§ **To do**
Show all lines from the listing below that contain "idle".

§ **Records to use**
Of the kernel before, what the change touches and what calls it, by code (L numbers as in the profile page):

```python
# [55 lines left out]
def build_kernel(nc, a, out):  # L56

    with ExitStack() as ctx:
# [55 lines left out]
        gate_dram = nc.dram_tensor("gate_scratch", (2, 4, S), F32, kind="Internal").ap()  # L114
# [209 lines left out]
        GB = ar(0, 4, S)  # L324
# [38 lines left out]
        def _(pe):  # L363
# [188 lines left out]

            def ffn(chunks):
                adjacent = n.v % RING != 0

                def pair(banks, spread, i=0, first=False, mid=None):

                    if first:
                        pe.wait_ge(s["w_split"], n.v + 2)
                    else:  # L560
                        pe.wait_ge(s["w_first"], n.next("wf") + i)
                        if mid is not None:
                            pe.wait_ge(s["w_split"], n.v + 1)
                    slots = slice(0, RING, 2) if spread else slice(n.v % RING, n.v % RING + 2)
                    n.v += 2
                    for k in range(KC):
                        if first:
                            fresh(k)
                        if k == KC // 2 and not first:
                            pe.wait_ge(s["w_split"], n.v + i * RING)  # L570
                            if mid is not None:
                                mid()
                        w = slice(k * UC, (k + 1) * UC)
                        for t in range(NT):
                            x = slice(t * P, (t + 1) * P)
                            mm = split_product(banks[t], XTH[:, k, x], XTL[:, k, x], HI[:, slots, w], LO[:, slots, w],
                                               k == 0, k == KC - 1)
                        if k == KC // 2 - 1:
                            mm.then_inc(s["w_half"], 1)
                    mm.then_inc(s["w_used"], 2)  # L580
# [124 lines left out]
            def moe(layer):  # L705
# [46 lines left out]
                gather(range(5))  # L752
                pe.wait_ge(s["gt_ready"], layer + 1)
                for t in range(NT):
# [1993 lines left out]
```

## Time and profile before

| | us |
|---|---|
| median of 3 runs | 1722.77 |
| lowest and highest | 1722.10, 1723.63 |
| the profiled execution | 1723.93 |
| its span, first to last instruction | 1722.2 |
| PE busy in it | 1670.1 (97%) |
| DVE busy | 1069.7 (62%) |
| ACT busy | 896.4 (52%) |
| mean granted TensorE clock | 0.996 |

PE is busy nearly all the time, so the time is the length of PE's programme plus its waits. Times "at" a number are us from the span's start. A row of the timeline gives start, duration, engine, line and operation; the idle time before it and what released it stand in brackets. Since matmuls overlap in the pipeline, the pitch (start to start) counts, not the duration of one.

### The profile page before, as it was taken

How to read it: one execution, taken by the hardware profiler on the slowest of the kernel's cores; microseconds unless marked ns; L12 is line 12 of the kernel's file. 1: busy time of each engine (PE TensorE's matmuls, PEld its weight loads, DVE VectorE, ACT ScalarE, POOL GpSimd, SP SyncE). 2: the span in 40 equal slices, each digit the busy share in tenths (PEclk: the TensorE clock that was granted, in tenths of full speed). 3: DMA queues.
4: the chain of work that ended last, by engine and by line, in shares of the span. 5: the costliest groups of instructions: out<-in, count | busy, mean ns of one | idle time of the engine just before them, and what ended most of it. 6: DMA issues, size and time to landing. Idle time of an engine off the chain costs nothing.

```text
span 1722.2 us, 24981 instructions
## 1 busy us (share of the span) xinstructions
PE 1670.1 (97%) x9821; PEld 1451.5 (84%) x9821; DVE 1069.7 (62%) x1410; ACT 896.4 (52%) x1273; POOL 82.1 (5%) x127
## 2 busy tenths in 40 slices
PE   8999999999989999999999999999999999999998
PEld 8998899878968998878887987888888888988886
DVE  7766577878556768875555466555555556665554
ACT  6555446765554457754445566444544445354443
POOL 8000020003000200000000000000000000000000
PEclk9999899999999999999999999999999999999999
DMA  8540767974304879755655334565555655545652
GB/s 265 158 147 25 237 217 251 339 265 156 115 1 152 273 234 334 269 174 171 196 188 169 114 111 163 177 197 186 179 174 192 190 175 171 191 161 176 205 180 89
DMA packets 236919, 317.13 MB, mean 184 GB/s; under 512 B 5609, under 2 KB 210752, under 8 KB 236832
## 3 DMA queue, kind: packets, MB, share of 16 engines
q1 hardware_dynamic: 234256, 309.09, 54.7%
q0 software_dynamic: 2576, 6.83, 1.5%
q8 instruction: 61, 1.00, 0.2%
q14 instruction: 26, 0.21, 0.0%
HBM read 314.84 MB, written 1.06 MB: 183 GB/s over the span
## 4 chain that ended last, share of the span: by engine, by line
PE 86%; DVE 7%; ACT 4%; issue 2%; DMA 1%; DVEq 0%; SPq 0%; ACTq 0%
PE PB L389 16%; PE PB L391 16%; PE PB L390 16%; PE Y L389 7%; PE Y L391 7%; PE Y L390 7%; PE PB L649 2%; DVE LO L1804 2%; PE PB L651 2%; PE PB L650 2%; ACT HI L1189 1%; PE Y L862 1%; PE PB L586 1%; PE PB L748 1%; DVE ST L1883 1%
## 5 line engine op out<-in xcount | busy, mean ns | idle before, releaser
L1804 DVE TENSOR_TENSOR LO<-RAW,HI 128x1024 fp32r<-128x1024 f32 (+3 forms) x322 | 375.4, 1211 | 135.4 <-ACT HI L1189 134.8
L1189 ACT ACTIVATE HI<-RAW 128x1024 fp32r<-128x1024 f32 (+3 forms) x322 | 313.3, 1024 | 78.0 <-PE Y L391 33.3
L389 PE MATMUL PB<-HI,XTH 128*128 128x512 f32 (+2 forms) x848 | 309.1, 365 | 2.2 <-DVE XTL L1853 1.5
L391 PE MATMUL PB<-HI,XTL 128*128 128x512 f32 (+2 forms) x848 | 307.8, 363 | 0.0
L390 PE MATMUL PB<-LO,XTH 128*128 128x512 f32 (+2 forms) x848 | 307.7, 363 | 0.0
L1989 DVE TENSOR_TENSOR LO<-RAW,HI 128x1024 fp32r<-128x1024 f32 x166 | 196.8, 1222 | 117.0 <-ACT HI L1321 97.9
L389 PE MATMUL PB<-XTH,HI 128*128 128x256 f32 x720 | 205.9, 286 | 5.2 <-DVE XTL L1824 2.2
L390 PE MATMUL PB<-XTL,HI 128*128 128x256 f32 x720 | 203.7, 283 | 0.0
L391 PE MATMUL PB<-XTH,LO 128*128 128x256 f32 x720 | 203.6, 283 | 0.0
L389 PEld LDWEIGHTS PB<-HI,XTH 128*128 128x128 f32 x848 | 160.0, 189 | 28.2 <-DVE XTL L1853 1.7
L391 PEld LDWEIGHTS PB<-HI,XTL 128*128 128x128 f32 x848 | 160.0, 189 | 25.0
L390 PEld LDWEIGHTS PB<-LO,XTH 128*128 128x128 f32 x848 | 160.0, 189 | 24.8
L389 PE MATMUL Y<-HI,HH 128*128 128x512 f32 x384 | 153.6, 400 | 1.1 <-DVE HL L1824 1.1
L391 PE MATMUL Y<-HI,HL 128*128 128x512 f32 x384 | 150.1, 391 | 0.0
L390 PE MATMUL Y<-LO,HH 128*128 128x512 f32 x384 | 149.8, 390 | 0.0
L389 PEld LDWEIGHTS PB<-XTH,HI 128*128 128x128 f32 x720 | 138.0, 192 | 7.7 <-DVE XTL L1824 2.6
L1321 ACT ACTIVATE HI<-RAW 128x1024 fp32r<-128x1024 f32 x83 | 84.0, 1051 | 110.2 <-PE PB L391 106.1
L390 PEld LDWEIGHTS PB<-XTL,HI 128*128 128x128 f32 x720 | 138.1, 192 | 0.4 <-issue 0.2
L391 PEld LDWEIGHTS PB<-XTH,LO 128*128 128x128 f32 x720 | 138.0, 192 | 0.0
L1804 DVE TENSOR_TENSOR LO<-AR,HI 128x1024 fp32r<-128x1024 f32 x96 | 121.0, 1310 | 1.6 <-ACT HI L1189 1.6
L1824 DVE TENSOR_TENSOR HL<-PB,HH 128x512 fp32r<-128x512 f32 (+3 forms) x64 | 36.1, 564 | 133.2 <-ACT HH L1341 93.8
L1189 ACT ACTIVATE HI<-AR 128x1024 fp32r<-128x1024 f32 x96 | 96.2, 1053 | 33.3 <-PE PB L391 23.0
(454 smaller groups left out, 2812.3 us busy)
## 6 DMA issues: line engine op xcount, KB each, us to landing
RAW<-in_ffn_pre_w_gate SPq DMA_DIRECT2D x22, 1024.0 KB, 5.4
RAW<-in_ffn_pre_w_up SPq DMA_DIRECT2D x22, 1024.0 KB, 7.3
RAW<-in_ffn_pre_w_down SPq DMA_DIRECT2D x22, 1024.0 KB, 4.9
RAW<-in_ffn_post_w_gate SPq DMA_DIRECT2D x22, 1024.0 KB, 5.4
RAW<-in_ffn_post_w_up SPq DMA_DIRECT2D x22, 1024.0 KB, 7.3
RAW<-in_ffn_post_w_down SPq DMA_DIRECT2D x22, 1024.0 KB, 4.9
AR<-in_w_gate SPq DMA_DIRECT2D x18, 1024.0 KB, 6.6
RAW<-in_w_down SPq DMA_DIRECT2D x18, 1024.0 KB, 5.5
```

§ **Problem solution**
PE is busy nearly all the time, so the time is the length of PE's programme plus its waits. Times "at" a number are us from the span's start. A row of the timeline gives start, duration, engine, line and operation; the idle time before it and what released it stand in brackets. Since matmuls overlap in the pipeline, the pitch (start to start) counts, not the duration of one.
4: the chain of work that ended last, by engine and by line, in shares of the span. 5: the costliest groups of instructions: out<-in, count | busy, mean ns of one | idle time of the engine just before them, and what ended most of it. 6: DMA issues, size and time to landing. Idle time of an engine off the chain costs nothing.
## 5 line engine op out<-in xcount | busy, mean ns | idle before, releaser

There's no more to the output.